▸ **SUPPLIED INFORMATION**:
⁂

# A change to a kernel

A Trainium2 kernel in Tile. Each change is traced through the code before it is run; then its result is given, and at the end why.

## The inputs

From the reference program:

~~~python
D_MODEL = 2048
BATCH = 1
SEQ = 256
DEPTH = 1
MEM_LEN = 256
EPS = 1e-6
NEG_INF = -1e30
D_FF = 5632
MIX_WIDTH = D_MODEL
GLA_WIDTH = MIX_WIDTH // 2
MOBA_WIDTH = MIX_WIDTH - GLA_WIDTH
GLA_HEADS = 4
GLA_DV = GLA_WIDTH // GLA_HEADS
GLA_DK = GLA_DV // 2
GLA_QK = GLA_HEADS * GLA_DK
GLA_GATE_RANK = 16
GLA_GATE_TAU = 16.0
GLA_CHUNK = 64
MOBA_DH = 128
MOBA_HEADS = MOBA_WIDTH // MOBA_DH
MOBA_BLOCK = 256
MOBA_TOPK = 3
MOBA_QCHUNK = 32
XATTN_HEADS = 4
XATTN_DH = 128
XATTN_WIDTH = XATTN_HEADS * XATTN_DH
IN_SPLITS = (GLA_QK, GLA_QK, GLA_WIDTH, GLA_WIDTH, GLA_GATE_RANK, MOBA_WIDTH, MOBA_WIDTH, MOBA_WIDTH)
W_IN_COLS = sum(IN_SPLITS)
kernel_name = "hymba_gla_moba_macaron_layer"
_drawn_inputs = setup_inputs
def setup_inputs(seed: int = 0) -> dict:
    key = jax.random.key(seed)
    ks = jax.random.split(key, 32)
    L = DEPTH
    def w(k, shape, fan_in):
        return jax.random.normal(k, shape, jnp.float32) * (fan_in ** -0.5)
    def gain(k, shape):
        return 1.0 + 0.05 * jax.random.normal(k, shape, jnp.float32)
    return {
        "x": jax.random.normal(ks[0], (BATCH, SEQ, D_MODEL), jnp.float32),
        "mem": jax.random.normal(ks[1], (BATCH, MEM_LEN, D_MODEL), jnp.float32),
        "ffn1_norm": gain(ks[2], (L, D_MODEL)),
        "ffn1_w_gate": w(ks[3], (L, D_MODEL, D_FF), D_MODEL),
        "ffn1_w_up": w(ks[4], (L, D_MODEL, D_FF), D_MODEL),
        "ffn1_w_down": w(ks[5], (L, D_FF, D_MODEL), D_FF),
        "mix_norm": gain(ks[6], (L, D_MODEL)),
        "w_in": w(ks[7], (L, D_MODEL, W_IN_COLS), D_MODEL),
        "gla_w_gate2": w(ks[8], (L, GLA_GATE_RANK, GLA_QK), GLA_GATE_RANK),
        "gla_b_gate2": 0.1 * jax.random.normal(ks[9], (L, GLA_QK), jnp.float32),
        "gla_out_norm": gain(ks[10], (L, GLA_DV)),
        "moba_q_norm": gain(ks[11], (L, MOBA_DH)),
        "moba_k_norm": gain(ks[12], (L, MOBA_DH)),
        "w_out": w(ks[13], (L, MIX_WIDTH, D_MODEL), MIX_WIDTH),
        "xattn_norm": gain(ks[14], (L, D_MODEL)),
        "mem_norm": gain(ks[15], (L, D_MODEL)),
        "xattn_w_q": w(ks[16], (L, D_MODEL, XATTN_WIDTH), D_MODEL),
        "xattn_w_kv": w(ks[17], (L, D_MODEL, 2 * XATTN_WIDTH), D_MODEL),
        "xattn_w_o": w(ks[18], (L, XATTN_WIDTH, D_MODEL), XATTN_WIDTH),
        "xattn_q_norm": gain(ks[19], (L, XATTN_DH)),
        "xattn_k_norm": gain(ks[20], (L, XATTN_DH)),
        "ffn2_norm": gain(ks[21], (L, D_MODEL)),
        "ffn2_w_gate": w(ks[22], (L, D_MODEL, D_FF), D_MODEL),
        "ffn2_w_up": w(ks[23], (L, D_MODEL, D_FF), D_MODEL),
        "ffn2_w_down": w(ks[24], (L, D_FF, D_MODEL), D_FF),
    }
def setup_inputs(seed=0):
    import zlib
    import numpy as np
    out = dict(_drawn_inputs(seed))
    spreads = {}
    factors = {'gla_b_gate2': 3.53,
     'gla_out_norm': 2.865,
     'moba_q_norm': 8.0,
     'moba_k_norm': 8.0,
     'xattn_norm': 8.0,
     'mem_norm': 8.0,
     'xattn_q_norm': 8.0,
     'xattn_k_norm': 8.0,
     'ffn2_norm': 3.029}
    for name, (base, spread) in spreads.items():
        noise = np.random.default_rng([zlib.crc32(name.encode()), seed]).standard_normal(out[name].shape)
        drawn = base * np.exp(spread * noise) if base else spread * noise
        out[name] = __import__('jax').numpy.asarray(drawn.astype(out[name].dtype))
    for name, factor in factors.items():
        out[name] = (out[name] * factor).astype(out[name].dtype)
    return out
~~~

⁂

▸ **YOUR OBJECTIVE**: Each line that contains "shape" is to be copied from the listing above.

▸ **THE ANSWER**:
    def w(k, shape, fan_in):
        return jax.random.normal(k, shape, jnp.float32) * (fan_in ** -0.5)
    def gain(k, shape):
        return 1.0 + 0.05 * jax.random.normal(k, shape, jnp.float32)
        noise = np.random.default_rng([zlib.crc32(name.encode()), seed]).standard_normal(out[name].shape)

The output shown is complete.